MATERIAL FOR THE TASK.
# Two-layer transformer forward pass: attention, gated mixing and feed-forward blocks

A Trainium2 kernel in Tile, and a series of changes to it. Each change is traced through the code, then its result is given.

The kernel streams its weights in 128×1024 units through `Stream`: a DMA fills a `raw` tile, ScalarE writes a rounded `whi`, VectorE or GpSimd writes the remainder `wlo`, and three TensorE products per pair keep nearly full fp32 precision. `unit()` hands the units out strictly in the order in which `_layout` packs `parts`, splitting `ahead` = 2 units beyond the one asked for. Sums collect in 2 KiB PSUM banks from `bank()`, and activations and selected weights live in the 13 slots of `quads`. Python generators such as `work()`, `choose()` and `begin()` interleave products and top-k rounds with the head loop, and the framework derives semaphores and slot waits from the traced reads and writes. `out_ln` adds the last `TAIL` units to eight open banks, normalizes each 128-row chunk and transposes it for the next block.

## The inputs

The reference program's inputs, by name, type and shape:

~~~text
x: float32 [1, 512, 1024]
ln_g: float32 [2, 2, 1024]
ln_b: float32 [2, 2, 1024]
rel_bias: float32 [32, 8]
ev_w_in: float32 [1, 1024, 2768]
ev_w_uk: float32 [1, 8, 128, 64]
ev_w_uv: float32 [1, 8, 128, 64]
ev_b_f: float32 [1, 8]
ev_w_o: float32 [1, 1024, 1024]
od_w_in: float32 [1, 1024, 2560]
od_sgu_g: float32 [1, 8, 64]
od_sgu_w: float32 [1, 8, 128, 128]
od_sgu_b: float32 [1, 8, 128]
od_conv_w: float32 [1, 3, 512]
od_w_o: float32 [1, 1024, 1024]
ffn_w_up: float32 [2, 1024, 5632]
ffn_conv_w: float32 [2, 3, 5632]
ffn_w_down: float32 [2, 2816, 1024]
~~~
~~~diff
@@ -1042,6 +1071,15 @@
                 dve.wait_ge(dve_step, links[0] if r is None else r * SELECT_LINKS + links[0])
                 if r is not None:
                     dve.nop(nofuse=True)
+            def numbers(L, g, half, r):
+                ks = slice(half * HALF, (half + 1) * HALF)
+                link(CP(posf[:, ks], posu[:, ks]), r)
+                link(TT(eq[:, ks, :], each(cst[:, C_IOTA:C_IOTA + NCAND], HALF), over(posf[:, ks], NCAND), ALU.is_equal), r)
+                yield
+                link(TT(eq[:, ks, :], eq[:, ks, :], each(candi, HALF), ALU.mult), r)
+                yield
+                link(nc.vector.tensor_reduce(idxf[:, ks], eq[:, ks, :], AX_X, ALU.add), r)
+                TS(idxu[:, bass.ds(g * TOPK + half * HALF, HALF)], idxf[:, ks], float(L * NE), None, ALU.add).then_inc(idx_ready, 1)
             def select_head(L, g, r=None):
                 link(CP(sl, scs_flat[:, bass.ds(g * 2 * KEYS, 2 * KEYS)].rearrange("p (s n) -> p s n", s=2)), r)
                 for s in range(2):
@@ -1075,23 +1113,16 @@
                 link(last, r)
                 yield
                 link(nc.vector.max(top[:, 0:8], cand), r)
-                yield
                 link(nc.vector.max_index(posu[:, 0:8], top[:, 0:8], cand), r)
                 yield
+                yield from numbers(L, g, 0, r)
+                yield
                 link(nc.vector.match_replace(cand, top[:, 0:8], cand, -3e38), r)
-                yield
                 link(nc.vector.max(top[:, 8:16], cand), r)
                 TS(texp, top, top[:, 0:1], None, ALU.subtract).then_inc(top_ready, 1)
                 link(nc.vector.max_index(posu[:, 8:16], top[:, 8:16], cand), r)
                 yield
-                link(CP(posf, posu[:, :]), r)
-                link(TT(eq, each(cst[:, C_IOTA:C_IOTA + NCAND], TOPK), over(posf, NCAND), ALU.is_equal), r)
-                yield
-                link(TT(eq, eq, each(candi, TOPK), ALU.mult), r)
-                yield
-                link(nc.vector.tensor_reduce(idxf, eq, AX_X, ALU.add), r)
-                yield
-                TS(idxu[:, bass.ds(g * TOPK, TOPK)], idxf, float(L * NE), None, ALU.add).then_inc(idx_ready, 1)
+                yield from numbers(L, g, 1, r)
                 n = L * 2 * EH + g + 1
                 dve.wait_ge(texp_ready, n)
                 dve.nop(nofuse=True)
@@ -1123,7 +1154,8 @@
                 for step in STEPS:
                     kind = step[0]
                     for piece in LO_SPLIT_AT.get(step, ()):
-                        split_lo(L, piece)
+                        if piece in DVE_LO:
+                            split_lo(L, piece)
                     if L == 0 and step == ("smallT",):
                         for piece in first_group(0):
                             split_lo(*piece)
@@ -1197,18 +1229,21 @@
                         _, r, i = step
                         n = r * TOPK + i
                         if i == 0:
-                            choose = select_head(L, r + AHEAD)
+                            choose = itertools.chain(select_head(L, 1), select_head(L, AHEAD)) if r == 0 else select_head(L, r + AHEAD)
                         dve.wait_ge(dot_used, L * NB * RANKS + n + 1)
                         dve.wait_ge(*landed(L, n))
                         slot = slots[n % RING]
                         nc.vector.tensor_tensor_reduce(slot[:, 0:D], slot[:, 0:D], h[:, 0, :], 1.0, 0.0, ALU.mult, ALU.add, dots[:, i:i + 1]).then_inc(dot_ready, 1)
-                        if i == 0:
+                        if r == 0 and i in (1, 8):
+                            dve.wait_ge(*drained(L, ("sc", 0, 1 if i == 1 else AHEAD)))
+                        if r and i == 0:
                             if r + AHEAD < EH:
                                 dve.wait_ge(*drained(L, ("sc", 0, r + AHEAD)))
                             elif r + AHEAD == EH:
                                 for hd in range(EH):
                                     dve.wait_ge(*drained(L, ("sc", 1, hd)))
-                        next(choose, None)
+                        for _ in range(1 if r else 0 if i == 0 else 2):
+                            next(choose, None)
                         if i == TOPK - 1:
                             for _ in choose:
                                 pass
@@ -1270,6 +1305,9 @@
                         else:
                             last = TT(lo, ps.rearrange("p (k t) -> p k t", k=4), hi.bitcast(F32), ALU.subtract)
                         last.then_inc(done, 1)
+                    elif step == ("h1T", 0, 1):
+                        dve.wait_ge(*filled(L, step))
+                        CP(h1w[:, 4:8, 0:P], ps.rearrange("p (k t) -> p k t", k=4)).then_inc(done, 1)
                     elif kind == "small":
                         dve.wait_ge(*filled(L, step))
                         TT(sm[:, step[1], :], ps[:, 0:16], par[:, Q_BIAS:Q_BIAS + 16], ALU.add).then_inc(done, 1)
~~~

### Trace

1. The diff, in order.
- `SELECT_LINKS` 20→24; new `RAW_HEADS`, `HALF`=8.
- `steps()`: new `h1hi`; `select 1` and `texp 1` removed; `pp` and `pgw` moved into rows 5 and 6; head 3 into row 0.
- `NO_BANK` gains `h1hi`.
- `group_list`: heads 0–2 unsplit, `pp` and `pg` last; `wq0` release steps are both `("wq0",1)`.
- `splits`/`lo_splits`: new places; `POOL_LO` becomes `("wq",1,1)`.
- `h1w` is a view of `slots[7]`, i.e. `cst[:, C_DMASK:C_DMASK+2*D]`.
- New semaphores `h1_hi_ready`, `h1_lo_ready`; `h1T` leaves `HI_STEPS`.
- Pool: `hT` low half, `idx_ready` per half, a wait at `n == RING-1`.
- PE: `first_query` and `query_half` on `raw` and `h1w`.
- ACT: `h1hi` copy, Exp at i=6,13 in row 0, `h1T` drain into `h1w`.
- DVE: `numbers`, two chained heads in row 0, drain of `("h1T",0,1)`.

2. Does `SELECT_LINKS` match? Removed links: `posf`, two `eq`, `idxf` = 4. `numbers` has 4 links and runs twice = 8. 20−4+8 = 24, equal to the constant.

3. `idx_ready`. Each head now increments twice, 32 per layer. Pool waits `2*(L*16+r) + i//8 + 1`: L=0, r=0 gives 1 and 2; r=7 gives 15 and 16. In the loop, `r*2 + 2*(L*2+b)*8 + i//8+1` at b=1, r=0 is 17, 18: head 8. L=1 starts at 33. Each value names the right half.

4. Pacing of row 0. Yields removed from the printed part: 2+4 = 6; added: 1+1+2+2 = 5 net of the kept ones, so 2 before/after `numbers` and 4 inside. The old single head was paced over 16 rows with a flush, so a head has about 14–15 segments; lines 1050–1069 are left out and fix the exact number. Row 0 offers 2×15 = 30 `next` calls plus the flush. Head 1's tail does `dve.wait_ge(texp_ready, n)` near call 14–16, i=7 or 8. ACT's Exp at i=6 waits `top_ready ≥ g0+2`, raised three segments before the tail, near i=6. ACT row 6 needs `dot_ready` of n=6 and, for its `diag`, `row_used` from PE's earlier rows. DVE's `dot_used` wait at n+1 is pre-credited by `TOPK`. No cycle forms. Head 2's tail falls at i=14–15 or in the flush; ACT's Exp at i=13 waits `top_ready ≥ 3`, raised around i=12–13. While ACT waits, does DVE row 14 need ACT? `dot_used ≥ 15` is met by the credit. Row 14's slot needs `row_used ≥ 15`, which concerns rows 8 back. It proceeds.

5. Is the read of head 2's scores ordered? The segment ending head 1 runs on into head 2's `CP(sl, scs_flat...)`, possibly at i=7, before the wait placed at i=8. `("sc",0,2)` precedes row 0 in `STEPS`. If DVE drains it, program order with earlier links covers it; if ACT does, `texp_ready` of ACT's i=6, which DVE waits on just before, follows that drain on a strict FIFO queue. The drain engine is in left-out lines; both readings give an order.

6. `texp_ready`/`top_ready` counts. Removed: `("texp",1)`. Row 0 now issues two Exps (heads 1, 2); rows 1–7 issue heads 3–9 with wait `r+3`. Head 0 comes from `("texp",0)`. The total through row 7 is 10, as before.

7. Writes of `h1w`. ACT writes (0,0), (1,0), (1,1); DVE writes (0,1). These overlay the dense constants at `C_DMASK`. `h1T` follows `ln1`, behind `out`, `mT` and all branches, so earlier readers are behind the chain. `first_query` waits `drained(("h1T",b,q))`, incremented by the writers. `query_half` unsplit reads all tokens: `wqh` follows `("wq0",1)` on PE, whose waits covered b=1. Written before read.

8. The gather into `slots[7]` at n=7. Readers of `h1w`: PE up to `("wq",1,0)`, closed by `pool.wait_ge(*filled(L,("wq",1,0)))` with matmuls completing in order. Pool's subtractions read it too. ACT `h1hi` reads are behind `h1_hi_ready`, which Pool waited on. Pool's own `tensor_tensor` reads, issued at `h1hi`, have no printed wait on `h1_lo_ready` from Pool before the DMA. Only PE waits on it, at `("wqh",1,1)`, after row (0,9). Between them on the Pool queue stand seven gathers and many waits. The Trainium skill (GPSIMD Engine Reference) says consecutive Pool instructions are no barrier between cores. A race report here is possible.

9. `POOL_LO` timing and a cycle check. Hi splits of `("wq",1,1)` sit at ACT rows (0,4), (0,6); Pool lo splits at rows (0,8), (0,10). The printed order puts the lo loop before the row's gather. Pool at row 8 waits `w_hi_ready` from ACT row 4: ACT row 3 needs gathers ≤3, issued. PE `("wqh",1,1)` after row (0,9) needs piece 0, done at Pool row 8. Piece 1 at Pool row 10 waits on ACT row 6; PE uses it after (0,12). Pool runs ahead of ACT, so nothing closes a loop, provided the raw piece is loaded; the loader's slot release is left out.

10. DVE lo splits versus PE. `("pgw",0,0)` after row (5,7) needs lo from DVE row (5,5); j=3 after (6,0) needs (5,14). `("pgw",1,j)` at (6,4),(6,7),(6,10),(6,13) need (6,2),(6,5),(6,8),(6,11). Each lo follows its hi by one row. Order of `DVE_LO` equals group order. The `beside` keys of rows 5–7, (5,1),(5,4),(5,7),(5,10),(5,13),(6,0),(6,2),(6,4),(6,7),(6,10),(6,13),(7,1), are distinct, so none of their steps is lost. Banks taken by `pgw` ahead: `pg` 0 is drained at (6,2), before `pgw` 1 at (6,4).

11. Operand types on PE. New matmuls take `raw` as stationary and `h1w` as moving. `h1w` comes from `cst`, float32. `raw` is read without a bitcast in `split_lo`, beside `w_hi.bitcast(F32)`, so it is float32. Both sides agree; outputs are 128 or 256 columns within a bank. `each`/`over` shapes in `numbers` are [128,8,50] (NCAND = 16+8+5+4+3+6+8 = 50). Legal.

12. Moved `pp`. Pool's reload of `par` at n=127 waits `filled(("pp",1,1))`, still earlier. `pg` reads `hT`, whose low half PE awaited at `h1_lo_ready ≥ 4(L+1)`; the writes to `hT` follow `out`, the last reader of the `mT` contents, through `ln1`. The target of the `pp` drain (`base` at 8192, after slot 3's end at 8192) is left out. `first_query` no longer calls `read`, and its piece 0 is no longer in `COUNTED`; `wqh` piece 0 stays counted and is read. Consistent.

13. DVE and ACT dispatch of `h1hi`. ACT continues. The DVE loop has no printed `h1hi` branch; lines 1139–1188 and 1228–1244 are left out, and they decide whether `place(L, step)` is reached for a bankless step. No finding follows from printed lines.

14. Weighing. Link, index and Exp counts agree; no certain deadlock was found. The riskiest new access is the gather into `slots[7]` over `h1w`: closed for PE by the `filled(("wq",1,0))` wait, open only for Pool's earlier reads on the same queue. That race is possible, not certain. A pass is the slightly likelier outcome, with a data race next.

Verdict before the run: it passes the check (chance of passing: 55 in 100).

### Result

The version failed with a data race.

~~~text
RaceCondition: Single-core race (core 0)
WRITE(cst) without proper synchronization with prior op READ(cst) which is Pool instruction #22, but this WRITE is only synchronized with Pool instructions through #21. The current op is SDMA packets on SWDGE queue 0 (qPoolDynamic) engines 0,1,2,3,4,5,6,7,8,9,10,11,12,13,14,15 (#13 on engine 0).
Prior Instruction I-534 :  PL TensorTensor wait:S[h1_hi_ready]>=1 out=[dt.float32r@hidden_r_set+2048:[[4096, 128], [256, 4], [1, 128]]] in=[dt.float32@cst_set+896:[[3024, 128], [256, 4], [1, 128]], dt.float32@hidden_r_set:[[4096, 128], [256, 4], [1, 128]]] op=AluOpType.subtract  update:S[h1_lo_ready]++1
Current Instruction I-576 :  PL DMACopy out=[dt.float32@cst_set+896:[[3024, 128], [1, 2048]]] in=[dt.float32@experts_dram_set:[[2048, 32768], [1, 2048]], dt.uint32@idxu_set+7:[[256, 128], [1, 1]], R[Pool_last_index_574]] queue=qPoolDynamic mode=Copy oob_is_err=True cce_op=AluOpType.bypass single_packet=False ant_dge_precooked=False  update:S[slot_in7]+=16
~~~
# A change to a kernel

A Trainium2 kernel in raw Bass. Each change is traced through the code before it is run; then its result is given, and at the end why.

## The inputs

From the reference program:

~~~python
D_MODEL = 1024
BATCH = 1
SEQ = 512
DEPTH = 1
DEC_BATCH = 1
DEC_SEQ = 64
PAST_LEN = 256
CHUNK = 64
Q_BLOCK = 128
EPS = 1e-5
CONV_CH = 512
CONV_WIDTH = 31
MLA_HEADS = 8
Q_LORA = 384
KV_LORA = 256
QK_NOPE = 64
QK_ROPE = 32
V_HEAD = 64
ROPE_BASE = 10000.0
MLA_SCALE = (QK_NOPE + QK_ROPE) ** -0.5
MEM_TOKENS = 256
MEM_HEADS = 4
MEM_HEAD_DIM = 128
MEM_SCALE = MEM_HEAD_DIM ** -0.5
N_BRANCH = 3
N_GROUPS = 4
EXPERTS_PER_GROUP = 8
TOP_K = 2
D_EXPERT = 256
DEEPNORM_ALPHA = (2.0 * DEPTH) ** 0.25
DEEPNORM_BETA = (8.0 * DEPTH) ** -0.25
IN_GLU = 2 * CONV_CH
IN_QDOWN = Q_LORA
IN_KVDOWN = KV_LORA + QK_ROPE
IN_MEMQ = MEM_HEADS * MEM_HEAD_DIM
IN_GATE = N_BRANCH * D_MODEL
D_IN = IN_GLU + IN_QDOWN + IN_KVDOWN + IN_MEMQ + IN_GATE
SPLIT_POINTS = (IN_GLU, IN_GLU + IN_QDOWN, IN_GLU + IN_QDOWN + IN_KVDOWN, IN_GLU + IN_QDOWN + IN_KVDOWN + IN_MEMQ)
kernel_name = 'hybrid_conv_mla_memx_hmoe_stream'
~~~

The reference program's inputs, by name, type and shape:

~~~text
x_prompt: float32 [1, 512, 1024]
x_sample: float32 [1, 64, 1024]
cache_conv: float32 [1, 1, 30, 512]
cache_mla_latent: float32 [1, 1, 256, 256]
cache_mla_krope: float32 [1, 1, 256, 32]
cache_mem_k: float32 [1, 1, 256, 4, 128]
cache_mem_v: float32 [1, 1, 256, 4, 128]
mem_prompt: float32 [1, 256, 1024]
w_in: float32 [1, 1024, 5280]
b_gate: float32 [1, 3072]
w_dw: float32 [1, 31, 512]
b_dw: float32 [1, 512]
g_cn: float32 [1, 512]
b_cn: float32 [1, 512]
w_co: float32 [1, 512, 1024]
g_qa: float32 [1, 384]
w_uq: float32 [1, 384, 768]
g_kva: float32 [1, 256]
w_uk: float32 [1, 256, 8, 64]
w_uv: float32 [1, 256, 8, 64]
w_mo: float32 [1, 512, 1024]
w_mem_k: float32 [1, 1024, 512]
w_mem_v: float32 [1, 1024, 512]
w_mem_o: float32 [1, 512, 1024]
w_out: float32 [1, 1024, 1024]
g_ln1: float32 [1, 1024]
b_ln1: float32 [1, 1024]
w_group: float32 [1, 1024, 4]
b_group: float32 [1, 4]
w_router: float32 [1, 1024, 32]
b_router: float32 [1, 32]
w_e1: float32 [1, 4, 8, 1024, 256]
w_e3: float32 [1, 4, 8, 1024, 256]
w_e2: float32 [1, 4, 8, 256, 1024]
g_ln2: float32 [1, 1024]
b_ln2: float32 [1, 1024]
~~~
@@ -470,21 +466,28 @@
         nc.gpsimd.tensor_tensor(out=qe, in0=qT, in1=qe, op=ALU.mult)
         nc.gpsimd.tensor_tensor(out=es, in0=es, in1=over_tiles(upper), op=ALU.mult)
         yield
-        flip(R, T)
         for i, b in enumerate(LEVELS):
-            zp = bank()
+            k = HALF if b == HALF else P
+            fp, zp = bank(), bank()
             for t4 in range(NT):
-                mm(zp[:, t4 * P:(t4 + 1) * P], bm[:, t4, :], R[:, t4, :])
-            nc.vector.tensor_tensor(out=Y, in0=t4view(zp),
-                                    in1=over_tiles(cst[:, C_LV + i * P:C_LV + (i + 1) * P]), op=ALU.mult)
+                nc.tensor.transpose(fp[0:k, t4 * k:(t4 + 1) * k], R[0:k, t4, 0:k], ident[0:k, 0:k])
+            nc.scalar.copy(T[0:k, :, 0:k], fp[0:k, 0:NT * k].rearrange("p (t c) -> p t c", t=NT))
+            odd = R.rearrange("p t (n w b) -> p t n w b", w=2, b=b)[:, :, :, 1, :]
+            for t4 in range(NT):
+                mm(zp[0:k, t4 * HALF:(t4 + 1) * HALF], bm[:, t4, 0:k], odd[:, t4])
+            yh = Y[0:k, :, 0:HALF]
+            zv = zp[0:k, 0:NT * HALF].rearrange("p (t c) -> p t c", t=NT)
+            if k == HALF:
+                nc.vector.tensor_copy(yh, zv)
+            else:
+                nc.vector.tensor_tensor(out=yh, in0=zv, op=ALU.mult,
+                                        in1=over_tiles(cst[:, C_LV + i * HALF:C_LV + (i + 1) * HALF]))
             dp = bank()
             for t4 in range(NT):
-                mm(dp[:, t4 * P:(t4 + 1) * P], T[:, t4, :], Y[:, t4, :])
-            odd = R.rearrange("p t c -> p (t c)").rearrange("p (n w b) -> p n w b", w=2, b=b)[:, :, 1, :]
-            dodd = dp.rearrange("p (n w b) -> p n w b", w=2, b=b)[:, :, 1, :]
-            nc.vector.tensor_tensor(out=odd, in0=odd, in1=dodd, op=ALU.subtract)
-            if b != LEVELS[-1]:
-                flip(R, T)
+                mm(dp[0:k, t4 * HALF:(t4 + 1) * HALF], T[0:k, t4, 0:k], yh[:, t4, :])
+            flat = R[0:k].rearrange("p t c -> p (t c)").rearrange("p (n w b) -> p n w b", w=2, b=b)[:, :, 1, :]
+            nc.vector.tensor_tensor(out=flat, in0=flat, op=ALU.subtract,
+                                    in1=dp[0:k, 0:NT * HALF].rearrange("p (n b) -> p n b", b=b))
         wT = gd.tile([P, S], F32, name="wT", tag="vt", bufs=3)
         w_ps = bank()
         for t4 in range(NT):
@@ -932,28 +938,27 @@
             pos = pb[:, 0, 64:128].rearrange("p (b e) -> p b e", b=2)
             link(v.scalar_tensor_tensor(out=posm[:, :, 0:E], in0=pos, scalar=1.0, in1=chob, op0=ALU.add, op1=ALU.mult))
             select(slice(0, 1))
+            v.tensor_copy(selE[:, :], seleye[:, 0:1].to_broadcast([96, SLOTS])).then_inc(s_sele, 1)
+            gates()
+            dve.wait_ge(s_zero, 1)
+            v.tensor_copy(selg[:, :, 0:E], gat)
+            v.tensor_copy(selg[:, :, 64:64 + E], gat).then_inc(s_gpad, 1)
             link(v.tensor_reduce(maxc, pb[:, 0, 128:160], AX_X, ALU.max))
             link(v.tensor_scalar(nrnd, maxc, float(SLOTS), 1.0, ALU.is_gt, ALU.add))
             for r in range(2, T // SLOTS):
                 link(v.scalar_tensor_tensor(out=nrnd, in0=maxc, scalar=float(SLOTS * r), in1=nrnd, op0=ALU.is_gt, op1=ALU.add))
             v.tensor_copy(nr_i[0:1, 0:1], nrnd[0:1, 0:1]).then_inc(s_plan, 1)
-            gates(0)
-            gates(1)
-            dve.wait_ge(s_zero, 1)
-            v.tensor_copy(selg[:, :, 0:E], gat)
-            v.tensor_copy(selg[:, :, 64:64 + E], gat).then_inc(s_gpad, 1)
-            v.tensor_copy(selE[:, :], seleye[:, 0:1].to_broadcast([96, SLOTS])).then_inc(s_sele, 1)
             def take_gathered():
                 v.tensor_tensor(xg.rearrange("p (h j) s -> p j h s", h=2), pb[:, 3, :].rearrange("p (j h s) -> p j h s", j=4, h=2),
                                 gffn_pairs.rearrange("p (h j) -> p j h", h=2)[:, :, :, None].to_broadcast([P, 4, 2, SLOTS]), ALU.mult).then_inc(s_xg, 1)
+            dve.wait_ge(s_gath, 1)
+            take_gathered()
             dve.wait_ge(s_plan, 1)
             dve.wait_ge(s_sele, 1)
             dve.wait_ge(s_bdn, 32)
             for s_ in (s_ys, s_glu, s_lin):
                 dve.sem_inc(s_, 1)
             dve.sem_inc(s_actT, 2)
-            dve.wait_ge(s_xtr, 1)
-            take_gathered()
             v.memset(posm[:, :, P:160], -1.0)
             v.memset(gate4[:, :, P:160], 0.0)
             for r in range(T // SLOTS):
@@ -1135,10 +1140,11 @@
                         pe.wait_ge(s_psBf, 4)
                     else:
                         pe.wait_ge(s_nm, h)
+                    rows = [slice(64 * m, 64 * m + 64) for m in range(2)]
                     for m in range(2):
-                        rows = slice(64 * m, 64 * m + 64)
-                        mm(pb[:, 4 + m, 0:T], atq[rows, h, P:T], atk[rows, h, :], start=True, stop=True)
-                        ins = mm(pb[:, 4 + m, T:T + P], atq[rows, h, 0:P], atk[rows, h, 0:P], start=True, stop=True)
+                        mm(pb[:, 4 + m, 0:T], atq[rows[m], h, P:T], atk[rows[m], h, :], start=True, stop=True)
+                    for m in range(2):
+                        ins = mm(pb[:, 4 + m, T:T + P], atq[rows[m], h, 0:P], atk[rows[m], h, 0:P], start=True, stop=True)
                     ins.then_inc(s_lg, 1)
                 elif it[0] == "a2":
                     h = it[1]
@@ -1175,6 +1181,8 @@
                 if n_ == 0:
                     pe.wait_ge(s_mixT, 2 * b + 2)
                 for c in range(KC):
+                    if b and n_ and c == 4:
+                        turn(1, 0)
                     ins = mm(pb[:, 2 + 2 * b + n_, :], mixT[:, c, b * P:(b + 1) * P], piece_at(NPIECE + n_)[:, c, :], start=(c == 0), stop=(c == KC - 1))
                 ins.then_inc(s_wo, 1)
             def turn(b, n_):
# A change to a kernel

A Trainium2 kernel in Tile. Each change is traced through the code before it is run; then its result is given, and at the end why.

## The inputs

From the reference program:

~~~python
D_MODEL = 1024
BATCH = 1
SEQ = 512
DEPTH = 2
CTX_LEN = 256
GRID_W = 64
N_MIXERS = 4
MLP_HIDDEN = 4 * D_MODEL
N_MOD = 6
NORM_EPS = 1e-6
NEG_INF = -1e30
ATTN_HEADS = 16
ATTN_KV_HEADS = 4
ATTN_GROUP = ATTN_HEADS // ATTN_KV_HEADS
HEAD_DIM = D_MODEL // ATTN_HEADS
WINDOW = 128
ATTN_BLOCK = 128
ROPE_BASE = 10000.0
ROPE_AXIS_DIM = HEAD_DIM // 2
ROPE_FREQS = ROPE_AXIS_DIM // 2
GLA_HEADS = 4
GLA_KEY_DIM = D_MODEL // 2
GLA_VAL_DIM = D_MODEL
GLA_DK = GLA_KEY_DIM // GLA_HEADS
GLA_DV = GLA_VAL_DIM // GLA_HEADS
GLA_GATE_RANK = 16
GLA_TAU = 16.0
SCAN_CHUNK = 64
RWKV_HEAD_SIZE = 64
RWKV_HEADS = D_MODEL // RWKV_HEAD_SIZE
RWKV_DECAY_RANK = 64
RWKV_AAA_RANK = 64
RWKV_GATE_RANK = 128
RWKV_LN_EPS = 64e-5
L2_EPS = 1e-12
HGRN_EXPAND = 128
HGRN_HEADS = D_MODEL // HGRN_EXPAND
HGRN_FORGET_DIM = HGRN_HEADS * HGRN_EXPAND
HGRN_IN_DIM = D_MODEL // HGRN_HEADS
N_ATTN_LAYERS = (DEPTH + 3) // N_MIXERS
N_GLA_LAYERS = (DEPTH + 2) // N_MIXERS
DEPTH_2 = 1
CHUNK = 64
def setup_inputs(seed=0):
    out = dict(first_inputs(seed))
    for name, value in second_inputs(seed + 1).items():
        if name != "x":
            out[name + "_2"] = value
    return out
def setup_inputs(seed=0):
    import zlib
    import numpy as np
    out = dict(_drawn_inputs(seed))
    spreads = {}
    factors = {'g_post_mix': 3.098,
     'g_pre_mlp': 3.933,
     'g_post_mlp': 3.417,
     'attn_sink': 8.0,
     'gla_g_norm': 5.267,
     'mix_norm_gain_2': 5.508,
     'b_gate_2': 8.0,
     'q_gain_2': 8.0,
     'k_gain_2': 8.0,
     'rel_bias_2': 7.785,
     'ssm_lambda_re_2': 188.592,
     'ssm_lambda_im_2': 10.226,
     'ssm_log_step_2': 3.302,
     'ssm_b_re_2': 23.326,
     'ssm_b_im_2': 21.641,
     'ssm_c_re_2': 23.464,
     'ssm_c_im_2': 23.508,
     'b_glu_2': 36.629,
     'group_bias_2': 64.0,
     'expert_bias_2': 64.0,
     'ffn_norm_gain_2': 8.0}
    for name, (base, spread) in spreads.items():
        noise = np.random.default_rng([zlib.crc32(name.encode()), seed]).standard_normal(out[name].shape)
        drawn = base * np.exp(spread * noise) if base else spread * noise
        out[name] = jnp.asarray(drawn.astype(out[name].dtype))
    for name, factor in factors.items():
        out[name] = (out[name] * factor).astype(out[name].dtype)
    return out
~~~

TASK ITEM.
Your task is to copy every line in the entries that holds the string "twice".

SOLUTION FOR THIS TASK.
2. Does `SELECT_LINKS` match? Removed links: `posf`, two `eq`, `idxf` = 4. `numbers` has 4 links and runs twice = 8. 20−4+8 = 24, equal to the constant.
3. `idx_ready`. Each head now increments twice, 32 per layer. Pool waits `2*(L*16+r) + i//8 + 1`: L=0, r=0 gives 1 and 2; r=7 gives 15 and 16. In the loop, `r*2 + 2*(L*2+b)*8 + i//8+1` at b=1, r=0 is 17, 18: head 8. L=1 starts at 33. Each value names the right half.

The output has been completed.